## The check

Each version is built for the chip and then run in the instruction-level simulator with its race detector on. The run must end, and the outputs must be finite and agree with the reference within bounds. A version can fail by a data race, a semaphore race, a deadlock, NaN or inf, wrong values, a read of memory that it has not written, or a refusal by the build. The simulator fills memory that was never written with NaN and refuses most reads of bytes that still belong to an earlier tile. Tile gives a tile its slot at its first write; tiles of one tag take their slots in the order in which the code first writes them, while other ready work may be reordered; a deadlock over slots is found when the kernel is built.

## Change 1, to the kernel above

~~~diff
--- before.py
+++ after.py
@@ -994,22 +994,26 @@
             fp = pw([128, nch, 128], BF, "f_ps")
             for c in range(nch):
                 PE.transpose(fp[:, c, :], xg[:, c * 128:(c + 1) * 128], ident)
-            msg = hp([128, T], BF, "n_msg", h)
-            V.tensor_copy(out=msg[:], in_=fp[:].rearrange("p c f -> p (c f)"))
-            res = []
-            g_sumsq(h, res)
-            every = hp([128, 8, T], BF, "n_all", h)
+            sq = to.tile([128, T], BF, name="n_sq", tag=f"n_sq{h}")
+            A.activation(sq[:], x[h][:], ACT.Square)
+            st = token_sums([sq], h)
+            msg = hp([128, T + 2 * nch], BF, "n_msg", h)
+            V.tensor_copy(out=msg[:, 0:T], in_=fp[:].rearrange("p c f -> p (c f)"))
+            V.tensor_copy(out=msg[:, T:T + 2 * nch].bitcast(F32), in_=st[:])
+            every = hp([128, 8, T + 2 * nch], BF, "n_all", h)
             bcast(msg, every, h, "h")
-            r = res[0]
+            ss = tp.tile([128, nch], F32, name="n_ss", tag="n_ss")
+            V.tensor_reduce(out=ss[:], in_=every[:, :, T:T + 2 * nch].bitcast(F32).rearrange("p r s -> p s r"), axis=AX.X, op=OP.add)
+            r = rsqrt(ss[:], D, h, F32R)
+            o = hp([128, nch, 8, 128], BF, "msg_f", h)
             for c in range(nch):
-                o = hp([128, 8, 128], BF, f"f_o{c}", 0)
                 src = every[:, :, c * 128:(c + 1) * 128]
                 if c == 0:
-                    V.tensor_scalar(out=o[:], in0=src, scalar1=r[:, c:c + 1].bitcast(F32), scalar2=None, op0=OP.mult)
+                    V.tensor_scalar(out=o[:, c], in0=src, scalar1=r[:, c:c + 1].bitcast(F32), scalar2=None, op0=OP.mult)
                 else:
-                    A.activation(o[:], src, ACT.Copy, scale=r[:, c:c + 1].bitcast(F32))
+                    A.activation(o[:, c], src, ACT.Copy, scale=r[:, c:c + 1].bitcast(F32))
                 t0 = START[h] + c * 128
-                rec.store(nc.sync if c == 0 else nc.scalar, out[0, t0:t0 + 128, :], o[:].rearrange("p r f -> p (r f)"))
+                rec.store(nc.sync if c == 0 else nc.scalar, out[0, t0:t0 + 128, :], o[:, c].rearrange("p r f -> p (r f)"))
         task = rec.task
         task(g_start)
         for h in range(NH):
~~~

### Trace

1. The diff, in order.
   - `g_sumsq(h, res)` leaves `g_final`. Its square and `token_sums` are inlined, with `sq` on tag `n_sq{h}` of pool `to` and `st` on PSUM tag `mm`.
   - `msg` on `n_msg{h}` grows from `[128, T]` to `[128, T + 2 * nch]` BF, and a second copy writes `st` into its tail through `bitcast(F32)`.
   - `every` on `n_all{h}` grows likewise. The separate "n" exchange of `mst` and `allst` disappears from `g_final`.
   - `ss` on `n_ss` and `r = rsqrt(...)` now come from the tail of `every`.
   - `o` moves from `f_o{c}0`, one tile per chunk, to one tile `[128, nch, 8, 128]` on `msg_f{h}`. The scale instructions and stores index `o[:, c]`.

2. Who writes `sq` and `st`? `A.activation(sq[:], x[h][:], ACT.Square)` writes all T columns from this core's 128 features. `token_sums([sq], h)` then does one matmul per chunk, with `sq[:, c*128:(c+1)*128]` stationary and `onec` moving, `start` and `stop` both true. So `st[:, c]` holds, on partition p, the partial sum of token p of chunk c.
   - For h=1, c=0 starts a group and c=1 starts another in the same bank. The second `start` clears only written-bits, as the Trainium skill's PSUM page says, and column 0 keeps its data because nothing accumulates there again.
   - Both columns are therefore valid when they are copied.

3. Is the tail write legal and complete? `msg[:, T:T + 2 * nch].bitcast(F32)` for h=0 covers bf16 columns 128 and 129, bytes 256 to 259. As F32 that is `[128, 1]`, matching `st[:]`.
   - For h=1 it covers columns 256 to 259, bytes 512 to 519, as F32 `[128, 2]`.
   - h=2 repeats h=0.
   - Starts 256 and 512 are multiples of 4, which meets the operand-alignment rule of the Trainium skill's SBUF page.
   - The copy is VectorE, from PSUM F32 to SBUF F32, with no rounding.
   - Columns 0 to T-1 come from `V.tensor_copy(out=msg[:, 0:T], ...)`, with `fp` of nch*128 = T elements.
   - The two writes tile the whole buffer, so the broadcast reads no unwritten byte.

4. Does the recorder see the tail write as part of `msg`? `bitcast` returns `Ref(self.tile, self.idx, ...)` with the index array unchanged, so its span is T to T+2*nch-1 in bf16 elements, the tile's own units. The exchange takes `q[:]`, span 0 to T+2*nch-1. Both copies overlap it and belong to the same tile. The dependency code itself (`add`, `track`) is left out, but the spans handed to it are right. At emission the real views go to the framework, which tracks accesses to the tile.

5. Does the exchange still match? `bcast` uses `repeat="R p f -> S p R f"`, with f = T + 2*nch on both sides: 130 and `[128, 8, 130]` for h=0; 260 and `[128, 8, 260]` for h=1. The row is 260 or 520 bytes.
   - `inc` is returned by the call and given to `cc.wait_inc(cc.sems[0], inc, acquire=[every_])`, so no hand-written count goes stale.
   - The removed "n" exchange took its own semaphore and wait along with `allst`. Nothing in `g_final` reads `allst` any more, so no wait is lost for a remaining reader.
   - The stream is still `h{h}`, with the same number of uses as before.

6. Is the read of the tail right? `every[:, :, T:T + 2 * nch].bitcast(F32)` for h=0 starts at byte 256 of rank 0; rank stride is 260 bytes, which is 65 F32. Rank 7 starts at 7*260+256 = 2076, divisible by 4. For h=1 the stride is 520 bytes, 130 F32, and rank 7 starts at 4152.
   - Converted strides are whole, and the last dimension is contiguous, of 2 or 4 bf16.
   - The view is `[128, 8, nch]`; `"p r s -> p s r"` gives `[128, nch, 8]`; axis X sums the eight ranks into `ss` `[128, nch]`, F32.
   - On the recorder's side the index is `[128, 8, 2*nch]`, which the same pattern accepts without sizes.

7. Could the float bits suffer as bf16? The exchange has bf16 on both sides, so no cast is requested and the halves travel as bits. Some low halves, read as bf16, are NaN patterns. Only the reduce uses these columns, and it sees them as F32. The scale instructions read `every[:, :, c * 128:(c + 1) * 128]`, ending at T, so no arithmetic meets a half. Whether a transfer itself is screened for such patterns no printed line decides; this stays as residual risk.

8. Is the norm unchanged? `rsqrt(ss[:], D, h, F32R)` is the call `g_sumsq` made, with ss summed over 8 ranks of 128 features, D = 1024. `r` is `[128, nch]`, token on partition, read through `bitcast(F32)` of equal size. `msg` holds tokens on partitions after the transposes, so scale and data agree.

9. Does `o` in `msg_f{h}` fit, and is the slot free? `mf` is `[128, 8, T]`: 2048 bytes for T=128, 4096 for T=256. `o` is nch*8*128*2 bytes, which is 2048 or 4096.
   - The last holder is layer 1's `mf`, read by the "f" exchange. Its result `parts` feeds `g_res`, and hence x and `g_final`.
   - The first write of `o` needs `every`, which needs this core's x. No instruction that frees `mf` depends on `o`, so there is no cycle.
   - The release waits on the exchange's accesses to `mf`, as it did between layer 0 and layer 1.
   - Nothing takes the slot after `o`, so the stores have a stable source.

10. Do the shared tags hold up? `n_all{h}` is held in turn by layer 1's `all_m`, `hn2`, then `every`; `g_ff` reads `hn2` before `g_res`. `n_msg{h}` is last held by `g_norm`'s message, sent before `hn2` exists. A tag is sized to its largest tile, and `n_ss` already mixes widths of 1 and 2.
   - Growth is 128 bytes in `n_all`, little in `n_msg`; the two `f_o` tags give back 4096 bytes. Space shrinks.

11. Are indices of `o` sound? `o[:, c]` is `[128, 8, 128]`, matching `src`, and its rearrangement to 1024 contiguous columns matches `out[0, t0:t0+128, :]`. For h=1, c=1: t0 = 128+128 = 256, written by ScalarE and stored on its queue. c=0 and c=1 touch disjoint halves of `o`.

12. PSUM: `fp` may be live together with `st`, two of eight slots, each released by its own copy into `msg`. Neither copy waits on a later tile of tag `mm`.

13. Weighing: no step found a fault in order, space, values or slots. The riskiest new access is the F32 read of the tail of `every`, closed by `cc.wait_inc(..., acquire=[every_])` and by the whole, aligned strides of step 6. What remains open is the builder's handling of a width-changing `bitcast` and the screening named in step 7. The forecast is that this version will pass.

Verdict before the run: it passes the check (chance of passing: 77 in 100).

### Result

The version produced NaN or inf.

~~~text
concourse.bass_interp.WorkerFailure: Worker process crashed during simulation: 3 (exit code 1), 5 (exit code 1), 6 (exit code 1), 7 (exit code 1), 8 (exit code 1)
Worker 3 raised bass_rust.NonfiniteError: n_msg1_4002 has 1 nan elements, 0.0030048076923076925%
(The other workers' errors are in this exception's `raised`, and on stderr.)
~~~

# [WHAT IS NEEDED]
Where the line containing "13. Weighing: no" appears, start copying, and go on exactly through the last line of the data.

# [RESULT FOR THIS TASK]
13. Weighing: no step found a fault in order, space, values or slots. The riskiest new access is the F32 read of the tail of `every`, closed by `cc.wait_inc(..., acquire=[every_])` and by the whole, aligned strides of step 6. What remains open is the builder's handling of a width-changing `bitcast` and the screening named in step 7. The forecast is that this version will pass.

Verdict before the run: it passes the check (chance of passing: 77 in 100).

### Result

The version produced NaN or inf.

~~~text
concourse.bass_interp.WorkerFailure: Worker process crashed during simulation: 3 (exit code 1), 5 (exit code 1), 6 (exit code 1), 7 (exit code 1), 8 (exit code 1)
Worker 3 raised bass_rust.NonfiniteError: n_msg1_4002 has 1 nan elements, 0.0030048076923076925%
(The other workers' errors are in this exception's `raised`, and on stderr.)
~~~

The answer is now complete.